:: RECORDED DATA ::

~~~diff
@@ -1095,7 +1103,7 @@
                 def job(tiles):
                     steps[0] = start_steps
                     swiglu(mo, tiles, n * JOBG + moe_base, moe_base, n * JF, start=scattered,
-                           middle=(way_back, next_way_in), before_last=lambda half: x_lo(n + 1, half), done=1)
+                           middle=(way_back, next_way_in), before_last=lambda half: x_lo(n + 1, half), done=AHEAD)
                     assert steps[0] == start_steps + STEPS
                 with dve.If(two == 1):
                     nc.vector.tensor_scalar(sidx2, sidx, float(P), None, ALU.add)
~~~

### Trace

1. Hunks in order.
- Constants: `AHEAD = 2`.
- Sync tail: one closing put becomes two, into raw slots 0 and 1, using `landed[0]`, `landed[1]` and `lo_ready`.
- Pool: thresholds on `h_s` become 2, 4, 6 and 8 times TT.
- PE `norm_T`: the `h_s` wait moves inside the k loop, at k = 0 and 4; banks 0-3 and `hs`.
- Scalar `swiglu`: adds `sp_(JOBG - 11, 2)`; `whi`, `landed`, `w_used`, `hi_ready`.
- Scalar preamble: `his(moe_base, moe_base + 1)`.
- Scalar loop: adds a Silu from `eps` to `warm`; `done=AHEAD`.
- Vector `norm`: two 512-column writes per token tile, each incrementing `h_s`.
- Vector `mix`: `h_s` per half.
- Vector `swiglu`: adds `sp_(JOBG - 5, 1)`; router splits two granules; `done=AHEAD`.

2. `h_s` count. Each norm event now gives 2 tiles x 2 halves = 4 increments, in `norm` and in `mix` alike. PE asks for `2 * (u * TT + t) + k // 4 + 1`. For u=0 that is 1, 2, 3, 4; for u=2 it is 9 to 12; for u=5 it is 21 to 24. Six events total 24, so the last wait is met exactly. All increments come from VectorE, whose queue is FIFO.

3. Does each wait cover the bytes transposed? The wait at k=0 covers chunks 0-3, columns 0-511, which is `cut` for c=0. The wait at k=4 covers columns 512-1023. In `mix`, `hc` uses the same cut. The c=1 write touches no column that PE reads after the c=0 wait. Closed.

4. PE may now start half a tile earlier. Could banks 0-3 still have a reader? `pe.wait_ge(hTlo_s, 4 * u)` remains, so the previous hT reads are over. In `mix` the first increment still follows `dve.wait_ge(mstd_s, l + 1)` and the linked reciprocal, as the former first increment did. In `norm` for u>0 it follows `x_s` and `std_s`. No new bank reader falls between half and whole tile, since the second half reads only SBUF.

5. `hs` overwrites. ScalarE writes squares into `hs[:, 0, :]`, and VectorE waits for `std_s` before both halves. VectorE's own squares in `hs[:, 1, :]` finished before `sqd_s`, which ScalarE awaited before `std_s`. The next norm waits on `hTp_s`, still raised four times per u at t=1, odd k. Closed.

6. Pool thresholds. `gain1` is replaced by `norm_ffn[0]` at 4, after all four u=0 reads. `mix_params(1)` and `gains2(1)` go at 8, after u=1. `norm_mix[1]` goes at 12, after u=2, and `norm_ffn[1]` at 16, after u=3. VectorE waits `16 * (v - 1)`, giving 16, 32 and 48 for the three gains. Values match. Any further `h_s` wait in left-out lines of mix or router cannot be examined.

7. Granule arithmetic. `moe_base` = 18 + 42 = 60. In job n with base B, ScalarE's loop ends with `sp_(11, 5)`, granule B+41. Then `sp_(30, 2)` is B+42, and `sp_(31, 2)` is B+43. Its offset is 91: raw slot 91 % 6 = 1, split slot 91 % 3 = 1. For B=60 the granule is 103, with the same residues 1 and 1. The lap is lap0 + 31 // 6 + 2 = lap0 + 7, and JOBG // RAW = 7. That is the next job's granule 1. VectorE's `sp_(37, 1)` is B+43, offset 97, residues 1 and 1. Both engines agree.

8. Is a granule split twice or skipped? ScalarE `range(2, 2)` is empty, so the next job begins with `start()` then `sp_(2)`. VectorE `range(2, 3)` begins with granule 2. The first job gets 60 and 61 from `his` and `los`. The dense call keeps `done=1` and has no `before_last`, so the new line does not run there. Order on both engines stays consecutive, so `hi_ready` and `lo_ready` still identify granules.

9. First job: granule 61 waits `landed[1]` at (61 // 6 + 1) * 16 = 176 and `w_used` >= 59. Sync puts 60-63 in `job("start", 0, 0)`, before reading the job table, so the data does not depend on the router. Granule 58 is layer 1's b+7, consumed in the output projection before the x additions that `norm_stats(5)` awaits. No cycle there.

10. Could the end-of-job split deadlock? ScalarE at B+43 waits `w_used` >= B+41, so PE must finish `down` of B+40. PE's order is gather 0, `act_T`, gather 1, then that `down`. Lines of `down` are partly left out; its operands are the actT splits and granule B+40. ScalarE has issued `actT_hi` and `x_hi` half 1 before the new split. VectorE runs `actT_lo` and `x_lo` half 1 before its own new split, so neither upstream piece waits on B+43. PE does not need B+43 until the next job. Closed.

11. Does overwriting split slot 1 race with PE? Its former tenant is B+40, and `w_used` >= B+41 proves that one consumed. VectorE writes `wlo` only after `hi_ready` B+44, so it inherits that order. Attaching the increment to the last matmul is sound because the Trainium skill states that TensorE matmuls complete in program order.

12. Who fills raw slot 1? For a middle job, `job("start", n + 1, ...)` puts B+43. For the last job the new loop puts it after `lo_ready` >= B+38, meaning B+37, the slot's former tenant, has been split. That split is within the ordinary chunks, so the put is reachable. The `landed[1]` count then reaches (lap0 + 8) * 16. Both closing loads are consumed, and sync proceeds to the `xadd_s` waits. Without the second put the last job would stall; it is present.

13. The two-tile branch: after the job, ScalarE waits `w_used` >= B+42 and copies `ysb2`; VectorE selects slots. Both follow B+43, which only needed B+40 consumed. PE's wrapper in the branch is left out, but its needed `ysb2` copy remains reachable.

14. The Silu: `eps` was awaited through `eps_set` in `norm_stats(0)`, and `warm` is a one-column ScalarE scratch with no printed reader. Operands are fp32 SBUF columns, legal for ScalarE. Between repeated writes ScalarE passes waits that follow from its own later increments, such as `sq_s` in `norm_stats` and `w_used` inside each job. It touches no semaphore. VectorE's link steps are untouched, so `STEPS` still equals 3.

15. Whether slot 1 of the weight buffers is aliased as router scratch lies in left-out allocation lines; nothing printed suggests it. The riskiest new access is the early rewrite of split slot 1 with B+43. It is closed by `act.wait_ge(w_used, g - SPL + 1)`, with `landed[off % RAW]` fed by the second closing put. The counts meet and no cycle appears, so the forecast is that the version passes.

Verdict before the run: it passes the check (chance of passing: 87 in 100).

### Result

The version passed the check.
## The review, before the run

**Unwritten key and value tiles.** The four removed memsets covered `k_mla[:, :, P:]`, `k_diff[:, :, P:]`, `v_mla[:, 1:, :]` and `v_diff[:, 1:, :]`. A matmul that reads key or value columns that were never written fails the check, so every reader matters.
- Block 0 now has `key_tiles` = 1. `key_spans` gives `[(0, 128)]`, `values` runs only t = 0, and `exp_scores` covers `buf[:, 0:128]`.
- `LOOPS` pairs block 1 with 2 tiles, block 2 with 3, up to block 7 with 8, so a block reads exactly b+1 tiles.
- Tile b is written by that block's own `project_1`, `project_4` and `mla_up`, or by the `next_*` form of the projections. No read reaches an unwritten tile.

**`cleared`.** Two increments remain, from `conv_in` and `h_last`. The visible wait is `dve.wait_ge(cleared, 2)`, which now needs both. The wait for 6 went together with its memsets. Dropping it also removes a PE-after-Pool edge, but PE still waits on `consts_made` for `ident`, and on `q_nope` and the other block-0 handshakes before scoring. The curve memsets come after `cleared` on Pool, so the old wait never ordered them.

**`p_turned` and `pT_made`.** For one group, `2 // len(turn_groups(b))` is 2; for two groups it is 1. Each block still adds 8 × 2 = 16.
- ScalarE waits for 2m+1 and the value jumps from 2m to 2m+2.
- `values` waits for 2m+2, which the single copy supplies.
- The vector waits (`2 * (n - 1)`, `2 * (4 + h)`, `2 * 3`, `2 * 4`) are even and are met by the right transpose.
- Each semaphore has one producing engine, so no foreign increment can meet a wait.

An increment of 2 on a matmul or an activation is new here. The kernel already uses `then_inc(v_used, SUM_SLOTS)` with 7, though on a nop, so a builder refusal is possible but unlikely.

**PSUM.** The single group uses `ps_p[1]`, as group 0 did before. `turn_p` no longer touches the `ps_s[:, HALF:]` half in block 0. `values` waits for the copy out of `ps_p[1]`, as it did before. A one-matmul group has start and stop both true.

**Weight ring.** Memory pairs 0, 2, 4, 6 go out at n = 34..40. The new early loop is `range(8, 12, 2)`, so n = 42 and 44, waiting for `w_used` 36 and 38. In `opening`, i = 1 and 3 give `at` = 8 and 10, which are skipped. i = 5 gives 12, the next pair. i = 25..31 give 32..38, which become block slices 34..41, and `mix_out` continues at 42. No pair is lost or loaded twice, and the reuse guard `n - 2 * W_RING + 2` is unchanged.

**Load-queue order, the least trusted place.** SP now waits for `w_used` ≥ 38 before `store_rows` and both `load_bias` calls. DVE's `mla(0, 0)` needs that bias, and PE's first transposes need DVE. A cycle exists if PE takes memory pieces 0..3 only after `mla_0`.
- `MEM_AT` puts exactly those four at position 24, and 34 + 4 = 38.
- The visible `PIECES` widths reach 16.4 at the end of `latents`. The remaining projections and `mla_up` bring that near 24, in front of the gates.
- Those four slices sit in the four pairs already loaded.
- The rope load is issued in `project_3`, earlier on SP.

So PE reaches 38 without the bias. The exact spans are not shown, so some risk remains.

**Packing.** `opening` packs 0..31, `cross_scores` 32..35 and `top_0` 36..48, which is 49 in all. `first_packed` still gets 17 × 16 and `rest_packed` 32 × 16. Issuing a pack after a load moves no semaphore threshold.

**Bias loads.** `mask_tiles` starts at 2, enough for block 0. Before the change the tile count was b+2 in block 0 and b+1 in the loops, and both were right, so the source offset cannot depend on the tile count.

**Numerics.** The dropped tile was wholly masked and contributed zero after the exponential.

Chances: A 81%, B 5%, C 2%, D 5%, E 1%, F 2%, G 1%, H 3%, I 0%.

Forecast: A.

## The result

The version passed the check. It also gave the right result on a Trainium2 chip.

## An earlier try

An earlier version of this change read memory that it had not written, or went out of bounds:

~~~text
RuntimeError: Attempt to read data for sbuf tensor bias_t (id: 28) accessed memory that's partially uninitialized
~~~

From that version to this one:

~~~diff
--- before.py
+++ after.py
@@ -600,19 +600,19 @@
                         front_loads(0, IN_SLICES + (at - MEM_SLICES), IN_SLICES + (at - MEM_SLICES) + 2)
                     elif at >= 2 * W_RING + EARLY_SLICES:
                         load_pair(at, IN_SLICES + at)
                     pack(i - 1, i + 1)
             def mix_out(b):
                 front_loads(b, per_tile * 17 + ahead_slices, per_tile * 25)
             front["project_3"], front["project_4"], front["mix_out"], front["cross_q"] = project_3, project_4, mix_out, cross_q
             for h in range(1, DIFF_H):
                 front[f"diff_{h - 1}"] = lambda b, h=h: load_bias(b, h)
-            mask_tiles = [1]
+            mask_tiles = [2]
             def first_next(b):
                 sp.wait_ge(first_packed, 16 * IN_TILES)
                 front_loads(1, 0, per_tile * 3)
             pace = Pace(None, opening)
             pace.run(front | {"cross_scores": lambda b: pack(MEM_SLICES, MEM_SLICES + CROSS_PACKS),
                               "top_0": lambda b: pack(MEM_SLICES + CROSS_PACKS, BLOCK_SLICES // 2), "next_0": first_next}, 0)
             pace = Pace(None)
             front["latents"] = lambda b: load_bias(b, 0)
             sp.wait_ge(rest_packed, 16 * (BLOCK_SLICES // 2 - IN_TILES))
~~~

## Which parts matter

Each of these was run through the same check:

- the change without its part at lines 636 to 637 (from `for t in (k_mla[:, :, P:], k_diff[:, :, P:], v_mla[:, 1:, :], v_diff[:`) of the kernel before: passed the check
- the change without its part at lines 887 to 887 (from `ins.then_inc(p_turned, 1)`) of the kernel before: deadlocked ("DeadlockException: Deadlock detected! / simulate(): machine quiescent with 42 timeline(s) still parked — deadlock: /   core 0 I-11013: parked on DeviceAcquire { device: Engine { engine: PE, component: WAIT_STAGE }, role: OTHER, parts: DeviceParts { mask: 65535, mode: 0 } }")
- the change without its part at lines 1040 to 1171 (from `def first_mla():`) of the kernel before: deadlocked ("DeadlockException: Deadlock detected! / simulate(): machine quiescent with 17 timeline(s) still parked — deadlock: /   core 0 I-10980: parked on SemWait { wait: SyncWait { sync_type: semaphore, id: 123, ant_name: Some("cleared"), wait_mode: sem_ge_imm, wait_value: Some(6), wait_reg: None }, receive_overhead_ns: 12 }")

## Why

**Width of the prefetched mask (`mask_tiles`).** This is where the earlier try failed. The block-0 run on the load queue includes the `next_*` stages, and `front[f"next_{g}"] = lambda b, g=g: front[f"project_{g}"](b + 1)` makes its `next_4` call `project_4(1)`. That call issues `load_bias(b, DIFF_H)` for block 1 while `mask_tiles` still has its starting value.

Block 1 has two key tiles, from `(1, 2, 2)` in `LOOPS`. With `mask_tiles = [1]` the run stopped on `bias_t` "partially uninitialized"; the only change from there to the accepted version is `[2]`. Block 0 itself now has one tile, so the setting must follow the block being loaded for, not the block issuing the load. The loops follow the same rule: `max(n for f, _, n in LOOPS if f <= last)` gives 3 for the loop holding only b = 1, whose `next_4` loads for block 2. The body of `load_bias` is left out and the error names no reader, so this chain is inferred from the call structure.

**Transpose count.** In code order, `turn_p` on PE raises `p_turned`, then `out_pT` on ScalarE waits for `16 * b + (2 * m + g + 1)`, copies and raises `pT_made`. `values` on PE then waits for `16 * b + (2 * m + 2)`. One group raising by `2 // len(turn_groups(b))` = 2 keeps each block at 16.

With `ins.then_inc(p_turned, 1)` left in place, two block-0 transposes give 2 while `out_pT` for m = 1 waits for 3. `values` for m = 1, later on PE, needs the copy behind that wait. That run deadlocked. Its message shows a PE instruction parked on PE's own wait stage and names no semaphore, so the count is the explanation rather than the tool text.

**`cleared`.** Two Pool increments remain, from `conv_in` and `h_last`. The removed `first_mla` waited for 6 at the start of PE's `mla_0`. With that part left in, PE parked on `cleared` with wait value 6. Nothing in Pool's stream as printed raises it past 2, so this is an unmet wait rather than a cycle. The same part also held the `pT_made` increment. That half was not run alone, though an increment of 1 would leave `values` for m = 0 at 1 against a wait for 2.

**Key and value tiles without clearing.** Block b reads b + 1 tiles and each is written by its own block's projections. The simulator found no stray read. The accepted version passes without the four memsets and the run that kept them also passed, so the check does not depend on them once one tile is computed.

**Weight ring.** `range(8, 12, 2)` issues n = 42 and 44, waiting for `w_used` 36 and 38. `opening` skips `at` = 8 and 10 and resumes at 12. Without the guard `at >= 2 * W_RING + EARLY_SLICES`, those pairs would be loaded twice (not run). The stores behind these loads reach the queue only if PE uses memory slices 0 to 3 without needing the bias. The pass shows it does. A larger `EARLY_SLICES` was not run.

:::

◆ EXERCISE REQUIREMENTS ◆
The answer must be a single number: the count of lines above that contain the word "warm".

◆ EXERCISE OUTPUT ◆
2